*Instructions for the task*. Below are some records. Return exactly the lines from the one with "goes; the router" to the one with "3. List values.", and nothing else.

========================================

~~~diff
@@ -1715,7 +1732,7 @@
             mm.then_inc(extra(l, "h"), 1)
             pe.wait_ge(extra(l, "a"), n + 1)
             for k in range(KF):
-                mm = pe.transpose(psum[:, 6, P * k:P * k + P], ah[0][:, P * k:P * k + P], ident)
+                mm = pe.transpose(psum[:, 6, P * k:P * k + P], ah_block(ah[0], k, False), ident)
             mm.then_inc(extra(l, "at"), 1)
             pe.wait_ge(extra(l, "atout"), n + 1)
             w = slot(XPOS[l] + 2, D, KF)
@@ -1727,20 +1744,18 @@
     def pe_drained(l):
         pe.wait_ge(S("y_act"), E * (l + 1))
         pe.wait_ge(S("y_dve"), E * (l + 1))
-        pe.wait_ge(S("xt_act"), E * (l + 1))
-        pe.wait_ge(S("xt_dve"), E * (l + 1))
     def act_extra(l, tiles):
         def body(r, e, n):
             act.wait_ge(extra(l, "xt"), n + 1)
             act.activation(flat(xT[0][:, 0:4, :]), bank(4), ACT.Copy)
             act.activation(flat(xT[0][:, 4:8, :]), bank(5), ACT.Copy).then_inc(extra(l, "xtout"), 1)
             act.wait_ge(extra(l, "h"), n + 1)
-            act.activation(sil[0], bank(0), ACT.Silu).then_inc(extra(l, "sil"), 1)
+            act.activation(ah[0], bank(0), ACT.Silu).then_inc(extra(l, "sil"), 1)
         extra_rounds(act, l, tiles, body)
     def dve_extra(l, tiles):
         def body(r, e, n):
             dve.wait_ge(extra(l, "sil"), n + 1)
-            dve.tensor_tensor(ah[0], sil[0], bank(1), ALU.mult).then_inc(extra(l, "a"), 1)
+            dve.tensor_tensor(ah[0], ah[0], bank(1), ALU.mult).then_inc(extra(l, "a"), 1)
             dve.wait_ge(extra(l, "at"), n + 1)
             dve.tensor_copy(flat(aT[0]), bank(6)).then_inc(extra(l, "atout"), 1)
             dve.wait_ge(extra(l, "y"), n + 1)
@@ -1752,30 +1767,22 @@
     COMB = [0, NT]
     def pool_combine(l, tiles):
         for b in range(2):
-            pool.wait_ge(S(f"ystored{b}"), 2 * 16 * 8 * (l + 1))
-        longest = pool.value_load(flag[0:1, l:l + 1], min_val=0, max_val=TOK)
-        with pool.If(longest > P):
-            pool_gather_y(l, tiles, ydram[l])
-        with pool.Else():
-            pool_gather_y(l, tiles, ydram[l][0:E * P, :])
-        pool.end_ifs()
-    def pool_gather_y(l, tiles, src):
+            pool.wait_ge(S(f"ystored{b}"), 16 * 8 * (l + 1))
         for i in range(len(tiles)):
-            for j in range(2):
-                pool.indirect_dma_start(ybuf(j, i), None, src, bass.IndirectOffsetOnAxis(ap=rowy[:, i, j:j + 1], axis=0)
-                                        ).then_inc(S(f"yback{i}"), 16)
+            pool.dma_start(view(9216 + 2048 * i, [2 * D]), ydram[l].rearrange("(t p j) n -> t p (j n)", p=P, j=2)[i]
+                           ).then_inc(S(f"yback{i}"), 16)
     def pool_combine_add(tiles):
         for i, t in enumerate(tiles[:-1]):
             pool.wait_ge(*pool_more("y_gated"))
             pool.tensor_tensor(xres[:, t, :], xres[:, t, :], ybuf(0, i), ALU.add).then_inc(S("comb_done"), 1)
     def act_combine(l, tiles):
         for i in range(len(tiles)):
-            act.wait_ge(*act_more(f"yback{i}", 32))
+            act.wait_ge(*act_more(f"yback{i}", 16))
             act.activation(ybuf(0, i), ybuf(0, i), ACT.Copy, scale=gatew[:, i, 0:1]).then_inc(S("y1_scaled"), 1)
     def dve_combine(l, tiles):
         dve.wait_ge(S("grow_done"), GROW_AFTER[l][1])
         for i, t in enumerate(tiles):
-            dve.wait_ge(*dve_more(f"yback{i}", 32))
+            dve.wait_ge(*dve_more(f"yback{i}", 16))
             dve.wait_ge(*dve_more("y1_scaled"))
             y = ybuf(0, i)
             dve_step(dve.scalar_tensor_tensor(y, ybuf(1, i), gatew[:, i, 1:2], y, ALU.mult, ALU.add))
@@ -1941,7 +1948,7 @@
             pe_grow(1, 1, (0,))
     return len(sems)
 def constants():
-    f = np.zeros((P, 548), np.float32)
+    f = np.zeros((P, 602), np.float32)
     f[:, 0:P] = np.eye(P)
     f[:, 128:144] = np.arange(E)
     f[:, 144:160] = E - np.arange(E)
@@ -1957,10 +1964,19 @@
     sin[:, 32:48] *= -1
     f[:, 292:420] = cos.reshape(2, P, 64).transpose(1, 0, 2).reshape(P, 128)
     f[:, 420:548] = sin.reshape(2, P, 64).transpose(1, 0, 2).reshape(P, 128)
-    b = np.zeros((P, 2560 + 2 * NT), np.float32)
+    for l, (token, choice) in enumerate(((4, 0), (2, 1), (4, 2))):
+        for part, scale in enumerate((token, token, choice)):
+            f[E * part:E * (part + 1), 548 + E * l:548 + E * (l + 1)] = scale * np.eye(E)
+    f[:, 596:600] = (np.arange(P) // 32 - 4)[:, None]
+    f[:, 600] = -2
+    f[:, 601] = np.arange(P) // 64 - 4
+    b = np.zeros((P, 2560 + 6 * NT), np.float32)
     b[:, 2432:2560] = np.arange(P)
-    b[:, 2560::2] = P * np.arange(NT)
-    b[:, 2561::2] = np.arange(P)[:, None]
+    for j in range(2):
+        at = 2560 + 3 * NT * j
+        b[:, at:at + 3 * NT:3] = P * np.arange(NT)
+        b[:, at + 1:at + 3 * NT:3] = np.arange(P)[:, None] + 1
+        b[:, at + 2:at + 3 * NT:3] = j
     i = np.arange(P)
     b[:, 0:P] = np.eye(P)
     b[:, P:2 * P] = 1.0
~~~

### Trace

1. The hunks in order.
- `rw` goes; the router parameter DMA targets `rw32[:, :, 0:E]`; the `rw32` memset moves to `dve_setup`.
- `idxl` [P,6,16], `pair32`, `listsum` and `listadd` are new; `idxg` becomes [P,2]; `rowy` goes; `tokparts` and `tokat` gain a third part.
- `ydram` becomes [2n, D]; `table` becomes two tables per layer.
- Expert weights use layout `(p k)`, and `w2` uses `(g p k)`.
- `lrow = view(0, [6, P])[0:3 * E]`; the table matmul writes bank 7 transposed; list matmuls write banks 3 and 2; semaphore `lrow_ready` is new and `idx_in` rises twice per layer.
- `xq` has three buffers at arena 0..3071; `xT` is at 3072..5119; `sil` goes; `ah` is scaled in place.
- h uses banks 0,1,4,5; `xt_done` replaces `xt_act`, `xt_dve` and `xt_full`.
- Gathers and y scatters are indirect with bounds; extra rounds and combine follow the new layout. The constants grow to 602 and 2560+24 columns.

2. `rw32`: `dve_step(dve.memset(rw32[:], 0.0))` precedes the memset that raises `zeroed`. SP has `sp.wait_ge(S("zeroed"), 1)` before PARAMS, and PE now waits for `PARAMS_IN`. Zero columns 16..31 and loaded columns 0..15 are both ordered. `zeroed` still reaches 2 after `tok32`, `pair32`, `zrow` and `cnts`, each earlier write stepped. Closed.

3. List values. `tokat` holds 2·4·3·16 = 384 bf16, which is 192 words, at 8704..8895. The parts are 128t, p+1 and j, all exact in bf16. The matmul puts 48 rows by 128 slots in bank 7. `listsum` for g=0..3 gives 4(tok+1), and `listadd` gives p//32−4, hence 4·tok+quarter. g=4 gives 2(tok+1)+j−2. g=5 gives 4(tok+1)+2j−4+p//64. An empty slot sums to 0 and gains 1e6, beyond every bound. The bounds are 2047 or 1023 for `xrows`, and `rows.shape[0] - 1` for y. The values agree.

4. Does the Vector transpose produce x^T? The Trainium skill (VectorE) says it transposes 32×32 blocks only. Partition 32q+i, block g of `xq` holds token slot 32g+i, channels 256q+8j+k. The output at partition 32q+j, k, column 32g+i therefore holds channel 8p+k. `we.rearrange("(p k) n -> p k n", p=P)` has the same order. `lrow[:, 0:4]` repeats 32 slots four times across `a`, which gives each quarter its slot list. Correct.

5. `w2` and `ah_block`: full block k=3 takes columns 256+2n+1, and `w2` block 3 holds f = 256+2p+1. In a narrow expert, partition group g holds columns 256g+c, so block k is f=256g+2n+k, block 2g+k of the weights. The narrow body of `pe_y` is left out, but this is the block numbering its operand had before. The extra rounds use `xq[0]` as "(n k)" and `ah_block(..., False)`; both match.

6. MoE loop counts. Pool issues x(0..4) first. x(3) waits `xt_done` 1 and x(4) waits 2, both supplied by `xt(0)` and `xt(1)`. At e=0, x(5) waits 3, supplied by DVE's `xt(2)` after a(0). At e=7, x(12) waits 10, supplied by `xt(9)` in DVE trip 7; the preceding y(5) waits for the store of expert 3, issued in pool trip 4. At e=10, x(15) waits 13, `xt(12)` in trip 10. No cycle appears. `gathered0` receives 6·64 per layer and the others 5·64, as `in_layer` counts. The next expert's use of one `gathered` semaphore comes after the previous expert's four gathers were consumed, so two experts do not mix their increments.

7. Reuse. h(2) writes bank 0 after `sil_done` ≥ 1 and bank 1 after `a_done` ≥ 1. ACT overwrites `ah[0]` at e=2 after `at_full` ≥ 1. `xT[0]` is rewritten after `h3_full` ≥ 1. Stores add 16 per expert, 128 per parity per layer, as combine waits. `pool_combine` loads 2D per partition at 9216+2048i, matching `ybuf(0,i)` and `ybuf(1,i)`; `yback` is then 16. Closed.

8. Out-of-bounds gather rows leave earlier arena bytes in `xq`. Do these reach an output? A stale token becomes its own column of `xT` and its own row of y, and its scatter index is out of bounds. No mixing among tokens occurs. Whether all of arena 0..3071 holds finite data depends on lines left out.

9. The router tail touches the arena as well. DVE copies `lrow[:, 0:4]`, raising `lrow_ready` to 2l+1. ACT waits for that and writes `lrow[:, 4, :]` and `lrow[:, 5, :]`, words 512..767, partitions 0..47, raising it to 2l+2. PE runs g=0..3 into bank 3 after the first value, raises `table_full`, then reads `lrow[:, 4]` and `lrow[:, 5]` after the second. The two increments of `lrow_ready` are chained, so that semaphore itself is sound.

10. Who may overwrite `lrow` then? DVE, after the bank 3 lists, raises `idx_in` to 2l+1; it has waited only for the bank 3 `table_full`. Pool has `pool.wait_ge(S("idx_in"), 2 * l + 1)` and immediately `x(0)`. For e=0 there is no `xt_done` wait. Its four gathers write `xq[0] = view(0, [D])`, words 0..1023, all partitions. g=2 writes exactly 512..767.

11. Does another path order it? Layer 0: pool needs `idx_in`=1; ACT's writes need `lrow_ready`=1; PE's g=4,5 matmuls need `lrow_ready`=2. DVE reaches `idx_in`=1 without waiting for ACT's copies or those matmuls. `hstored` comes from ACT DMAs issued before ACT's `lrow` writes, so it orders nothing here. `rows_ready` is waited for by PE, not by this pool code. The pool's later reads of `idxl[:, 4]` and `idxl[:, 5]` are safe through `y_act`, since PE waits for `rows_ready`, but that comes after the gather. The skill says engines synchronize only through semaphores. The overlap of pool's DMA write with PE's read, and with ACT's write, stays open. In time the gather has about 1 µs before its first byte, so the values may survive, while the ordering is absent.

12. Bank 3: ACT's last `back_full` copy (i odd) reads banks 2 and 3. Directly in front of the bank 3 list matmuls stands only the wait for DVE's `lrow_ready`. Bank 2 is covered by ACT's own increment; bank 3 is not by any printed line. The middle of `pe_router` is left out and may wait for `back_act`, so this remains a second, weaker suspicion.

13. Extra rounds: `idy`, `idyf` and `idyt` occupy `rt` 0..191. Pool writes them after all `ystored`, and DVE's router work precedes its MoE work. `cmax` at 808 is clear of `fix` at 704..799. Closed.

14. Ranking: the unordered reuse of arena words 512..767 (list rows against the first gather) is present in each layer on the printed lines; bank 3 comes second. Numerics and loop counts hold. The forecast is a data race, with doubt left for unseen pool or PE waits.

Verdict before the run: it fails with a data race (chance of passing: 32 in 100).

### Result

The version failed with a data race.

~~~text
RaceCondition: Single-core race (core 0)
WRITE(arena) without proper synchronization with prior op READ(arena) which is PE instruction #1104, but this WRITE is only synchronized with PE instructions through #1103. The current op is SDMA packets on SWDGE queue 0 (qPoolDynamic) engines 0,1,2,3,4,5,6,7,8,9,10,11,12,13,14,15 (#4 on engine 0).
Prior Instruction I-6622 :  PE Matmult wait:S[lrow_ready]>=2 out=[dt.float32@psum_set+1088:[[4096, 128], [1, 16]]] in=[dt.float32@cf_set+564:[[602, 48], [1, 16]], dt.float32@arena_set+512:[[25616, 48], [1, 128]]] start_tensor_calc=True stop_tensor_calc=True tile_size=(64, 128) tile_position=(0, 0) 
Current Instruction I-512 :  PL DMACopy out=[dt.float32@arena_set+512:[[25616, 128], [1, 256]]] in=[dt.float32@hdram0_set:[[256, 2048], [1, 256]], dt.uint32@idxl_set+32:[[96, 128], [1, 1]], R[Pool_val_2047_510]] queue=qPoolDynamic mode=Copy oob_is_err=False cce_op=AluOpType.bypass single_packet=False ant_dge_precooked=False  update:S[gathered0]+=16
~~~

========================================

*Exercise output*.
- `rw` goes; the router parameter DMA targets `rw32[:, :, 0:E]`; the `rw32` memset moves to `dve_setup`.
- `idxl` [P,6,16], `pair32`, `listsum` and `listadd` are new; `idxg` becomes [P,2]; `rowy` goes; `tokparts` and `tokat` gain a third part.
- `ydram` becomes [2n, D]; `table` becomes two tables per layer.
- Expert weights use layout `(p k)`, and `w2` uses `(g p k)`.
- `lrow = view(0, [6, P])[0:3 * E]`; the table matmul writes bank 7 transposed; list matmuls write banks 3 and 2; semaphore `lrow_ready` is new and `idx_in` rises twice per layer.
- `xq` has three buffers at arena 0..3071; `xT` is at 3072..5119; `sil` goes; `ah` is scaled in place.
- h uses banks 0,1,4,5; `xt_done` replaces `xt_act`, `xt_dve` and `xt_full`.
- Gathers and y scatters are indirect with bounds; extra rounds and combine follow the new layout. The constants grow to 602 and 2560+24 columns.

2. `rw32`: `dve_step(dve.memset(rw32[:], 0.0))` precedes the memset that raises `zeroed`. SP has `sp.wait_ge(S("zeroed"), 1)` before PARAMS, and PE now waits for `PARAMS_IN`. Zero columns 16..31 and loaded columns 0..15 are both ordered. `zeroed` still reaches 2 after `tok32`, `pair32`, `zrow` and `cnts`, each earlier write stepped. Closed.

3. List values. `tokat` holds 2·4·3·16 = 384 bf16, which is 192 words, at 8704..8895. The parts are 128t, p+1 and j, all exact in bf16. The matmul puts 48 rows by 128 slots in bank 7. `listsum` for g=0..3 gives 4(tok+1), and `listadd` gives p//32−4, hence 4·tok+quarter. g=4 gives 2(tok+1)+j−2. g=5 gives 4(tok+1)+2j−4+p//64. An empty slot sums to 0 and gains 1e6, beyond every bound. The bounds are 2047 or 1023 for `xrows`, and `rows.shape[0] - 1` for y. The values agree.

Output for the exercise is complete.